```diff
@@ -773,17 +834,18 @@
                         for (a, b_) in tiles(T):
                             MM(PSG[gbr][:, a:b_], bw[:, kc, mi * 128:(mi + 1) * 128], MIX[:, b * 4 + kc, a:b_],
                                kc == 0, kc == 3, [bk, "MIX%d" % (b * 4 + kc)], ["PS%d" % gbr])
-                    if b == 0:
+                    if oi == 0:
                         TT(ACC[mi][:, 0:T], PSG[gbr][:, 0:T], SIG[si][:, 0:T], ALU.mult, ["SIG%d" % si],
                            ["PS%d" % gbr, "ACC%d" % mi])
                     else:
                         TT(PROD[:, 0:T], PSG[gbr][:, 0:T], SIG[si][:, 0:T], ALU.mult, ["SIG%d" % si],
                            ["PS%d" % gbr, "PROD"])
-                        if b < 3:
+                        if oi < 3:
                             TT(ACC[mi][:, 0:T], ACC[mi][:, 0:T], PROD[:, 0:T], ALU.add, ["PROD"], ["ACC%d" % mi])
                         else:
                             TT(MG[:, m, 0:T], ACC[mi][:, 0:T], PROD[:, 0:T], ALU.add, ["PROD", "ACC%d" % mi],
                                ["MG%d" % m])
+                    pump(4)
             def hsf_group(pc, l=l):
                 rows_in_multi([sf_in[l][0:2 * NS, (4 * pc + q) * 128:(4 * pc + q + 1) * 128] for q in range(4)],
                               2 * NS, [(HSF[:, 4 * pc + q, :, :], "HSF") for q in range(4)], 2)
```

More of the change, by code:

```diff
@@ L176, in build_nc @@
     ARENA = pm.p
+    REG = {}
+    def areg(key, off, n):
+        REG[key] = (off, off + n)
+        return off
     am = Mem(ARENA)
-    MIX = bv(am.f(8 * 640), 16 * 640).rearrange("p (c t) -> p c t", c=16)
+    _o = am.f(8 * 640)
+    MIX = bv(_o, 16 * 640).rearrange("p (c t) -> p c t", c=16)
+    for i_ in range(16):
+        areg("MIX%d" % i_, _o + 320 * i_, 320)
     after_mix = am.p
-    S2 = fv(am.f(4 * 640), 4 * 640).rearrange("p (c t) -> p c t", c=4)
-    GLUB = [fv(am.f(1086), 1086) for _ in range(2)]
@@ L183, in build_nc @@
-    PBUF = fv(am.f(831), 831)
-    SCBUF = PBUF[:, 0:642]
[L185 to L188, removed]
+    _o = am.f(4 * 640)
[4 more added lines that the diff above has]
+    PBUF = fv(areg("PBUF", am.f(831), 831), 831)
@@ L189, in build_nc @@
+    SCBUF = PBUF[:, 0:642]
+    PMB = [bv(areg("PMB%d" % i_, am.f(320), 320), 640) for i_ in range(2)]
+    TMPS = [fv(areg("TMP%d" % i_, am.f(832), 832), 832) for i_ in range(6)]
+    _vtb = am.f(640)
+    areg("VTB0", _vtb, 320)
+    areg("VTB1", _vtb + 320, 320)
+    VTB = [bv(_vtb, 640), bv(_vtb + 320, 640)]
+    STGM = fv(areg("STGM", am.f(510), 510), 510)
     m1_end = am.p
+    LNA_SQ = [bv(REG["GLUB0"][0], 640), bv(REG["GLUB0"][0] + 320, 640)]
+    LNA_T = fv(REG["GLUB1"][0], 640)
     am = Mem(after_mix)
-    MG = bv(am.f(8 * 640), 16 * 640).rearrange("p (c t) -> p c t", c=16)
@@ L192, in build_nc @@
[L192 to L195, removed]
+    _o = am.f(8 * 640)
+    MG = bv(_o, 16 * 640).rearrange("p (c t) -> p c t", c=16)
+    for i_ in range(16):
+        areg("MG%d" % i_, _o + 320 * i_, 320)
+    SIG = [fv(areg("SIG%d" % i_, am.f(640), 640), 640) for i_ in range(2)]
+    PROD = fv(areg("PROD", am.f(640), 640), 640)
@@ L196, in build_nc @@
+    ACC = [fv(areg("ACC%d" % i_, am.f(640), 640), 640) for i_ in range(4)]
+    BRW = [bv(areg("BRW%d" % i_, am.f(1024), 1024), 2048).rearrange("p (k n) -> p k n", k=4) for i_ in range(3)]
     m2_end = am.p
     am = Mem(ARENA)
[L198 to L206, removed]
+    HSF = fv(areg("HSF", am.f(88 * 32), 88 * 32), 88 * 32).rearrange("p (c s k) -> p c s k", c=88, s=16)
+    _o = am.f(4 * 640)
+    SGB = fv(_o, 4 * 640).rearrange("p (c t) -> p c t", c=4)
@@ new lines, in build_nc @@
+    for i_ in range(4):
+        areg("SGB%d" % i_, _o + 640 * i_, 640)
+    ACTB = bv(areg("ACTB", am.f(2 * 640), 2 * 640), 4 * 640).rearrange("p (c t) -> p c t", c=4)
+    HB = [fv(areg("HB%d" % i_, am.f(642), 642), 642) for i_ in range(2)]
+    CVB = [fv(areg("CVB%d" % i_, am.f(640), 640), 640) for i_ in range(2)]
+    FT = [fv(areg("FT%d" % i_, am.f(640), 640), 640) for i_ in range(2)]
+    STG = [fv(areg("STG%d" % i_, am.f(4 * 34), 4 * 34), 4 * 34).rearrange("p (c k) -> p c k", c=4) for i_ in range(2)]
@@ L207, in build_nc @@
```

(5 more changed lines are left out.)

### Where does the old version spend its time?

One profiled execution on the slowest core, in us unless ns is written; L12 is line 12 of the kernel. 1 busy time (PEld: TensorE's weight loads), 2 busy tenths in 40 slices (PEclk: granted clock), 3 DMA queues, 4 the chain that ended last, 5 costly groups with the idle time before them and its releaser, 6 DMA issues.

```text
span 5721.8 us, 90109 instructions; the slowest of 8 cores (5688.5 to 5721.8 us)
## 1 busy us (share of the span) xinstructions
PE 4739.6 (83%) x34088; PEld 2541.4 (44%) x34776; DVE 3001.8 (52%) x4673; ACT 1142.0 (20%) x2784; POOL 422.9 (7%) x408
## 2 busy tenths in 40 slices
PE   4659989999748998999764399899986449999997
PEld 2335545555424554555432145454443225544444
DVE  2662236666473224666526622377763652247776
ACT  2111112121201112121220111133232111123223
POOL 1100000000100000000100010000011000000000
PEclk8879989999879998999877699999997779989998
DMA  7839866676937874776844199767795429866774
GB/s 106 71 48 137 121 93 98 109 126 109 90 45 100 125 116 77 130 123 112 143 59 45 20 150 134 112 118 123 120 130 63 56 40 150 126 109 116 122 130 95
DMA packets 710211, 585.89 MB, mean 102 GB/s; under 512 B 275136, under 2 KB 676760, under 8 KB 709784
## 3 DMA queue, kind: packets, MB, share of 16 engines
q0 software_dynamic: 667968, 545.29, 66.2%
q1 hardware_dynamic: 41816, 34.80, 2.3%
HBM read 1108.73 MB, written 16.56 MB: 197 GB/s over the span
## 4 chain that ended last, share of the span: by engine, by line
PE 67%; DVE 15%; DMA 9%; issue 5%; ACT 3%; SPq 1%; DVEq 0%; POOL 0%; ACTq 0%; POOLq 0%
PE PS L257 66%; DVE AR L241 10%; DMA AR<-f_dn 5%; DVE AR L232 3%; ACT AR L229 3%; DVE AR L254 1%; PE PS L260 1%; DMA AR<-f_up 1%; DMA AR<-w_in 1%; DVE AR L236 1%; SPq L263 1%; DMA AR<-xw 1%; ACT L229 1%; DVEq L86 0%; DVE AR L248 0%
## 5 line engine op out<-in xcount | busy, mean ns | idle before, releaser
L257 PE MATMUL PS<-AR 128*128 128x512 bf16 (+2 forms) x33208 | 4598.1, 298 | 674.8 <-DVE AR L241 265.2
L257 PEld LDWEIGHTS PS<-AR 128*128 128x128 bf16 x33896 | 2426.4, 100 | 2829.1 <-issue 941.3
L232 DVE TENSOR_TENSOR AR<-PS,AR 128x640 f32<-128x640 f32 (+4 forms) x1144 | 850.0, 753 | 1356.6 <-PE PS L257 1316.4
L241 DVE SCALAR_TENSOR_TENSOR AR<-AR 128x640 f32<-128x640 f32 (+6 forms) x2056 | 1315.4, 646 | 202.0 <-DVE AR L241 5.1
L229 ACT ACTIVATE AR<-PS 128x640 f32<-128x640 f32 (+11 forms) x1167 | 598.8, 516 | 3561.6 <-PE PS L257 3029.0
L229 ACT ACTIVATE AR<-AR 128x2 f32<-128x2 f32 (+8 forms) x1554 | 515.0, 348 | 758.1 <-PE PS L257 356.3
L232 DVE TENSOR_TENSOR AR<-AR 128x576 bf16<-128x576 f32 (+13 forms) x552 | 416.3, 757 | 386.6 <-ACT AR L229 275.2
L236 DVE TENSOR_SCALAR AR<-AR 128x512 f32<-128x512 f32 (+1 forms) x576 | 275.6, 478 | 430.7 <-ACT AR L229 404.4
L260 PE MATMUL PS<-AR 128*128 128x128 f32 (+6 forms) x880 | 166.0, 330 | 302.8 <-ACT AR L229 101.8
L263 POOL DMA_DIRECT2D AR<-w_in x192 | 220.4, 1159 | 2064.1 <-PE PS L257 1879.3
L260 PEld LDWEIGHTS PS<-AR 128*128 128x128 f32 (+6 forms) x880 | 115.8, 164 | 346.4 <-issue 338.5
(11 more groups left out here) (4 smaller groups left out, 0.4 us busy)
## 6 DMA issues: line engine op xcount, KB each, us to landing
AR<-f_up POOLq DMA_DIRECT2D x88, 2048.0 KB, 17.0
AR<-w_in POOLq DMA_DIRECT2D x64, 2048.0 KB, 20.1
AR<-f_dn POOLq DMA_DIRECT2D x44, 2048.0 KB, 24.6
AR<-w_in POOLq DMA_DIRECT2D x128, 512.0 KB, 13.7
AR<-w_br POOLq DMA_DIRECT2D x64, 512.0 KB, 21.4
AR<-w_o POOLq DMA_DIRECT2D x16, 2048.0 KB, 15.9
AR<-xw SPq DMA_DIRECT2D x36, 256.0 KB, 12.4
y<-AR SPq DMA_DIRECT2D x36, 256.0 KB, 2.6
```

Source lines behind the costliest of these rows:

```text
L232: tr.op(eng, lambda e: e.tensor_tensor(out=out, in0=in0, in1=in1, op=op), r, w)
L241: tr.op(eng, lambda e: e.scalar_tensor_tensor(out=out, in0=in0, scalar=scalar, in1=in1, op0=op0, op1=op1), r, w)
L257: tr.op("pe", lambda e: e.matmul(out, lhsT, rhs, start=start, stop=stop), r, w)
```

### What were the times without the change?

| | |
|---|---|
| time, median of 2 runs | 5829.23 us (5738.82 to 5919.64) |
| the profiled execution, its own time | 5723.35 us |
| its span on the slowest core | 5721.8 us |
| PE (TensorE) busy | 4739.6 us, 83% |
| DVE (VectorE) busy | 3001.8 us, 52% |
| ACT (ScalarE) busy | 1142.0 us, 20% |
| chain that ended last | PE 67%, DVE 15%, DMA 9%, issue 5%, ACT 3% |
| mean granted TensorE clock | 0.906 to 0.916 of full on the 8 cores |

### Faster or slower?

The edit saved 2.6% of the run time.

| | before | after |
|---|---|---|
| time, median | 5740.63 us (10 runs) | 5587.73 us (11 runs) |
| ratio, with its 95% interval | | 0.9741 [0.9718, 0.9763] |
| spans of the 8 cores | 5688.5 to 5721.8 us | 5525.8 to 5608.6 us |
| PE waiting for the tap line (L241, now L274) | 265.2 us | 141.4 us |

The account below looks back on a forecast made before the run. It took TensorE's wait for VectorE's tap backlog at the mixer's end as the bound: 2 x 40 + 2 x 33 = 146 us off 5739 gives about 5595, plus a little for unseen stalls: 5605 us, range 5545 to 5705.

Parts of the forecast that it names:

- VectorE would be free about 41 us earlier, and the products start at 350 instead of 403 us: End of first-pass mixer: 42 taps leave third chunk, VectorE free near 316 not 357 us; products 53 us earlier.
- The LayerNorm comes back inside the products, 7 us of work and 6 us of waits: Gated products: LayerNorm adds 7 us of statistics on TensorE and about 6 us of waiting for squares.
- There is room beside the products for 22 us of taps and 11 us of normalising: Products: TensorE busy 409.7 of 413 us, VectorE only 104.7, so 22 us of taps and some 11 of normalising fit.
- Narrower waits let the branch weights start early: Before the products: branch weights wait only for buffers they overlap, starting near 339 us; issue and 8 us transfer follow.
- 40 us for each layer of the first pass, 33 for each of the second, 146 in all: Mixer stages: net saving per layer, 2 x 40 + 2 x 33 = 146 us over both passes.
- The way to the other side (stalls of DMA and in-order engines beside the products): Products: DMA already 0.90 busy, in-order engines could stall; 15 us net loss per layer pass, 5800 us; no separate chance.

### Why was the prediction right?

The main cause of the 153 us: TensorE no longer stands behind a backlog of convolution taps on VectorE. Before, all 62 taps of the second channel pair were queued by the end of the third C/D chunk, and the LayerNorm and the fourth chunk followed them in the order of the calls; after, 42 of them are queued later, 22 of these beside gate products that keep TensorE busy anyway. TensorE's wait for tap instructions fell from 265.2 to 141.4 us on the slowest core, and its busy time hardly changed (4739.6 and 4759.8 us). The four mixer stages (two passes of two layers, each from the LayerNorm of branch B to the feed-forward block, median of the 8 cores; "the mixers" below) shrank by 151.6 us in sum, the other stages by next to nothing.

:::::

Task prompt:
Tally up the lines above containing "removed"; the number is the full answer.

Answer area:
3